WORK INSTRUCTION: Among the entries below, find how many lines carry the word "made" and state only that figure.
+++ PROVIDED DATA +++
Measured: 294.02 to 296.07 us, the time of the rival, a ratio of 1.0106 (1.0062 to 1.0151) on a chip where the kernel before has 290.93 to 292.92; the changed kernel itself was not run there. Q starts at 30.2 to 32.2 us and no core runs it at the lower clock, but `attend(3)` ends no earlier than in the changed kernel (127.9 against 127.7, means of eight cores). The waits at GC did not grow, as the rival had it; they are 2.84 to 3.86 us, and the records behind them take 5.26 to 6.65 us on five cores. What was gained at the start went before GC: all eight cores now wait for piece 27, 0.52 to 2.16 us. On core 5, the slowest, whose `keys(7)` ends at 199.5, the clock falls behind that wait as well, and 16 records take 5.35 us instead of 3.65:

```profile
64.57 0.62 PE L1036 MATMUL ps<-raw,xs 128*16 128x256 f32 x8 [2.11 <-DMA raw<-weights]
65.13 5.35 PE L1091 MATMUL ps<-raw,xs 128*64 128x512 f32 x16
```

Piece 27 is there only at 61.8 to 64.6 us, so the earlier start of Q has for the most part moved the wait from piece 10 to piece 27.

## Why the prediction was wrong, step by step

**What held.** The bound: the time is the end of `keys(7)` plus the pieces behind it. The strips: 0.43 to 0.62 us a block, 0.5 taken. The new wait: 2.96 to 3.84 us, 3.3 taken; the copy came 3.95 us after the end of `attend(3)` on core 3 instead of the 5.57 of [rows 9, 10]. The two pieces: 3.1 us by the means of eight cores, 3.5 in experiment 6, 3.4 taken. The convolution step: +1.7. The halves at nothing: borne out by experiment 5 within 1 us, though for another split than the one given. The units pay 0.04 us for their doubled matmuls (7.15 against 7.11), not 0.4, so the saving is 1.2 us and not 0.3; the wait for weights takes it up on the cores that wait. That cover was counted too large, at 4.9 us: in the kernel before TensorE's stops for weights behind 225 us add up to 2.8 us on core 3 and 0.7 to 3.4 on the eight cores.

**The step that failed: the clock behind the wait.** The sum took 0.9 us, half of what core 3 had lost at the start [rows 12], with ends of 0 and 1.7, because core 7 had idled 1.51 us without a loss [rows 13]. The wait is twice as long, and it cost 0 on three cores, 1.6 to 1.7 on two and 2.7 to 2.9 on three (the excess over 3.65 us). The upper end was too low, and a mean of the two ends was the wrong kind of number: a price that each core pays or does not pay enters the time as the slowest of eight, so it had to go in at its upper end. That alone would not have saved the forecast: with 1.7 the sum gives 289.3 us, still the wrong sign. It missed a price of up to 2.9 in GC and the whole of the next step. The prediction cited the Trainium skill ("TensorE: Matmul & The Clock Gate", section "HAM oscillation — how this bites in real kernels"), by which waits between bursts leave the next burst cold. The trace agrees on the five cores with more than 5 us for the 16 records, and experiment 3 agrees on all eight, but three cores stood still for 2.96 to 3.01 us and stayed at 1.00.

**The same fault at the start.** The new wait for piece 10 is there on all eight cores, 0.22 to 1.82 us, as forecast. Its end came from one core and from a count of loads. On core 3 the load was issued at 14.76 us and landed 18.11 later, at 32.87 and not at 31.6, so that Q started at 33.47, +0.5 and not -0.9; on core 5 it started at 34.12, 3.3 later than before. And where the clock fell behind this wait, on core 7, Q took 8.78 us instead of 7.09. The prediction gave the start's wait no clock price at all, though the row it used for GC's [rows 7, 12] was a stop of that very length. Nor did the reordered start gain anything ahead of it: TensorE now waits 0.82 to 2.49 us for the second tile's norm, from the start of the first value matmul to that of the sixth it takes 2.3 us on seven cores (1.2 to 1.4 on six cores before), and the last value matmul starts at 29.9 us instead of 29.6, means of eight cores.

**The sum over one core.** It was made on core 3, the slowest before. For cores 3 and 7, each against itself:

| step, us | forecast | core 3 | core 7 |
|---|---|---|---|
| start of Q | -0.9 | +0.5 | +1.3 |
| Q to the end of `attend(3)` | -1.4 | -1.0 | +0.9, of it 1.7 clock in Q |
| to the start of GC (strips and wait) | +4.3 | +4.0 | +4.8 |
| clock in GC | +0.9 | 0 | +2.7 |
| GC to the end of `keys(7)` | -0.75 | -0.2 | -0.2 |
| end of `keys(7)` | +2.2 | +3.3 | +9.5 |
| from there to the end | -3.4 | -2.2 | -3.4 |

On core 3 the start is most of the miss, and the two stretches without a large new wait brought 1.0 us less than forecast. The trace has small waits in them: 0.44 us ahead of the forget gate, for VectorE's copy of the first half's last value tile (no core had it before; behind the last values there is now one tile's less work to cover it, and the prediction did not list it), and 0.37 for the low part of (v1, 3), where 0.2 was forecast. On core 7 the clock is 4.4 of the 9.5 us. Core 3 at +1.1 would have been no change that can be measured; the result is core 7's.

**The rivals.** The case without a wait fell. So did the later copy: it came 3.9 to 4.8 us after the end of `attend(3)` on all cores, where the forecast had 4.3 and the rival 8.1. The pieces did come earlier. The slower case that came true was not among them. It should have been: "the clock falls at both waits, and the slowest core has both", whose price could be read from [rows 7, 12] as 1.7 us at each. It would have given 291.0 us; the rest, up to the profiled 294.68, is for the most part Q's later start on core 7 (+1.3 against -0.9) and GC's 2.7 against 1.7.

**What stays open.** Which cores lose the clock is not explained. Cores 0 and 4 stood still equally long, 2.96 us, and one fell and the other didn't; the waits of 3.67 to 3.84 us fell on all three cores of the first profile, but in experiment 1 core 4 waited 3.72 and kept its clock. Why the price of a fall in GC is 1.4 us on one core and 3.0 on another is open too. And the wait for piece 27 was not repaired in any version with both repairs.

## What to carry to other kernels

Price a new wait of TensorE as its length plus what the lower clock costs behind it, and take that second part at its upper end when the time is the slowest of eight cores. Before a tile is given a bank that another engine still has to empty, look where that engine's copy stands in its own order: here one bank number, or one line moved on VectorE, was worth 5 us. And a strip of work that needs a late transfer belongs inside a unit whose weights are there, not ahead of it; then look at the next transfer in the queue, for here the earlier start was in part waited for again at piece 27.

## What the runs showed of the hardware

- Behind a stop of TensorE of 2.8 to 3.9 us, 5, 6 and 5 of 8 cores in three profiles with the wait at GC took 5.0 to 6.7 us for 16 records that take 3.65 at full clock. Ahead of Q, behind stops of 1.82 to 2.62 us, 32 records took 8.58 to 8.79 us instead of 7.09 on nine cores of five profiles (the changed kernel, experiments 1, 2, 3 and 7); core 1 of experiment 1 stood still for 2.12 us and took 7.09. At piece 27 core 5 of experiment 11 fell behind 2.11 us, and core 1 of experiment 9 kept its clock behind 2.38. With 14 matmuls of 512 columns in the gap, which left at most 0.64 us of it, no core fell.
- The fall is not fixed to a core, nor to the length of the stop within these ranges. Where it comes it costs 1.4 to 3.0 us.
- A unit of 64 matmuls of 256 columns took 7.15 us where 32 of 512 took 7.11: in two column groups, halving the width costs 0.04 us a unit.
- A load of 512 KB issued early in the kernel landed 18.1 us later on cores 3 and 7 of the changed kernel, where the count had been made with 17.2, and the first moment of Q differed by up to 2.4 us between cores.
+++
ANSWER BOX: 2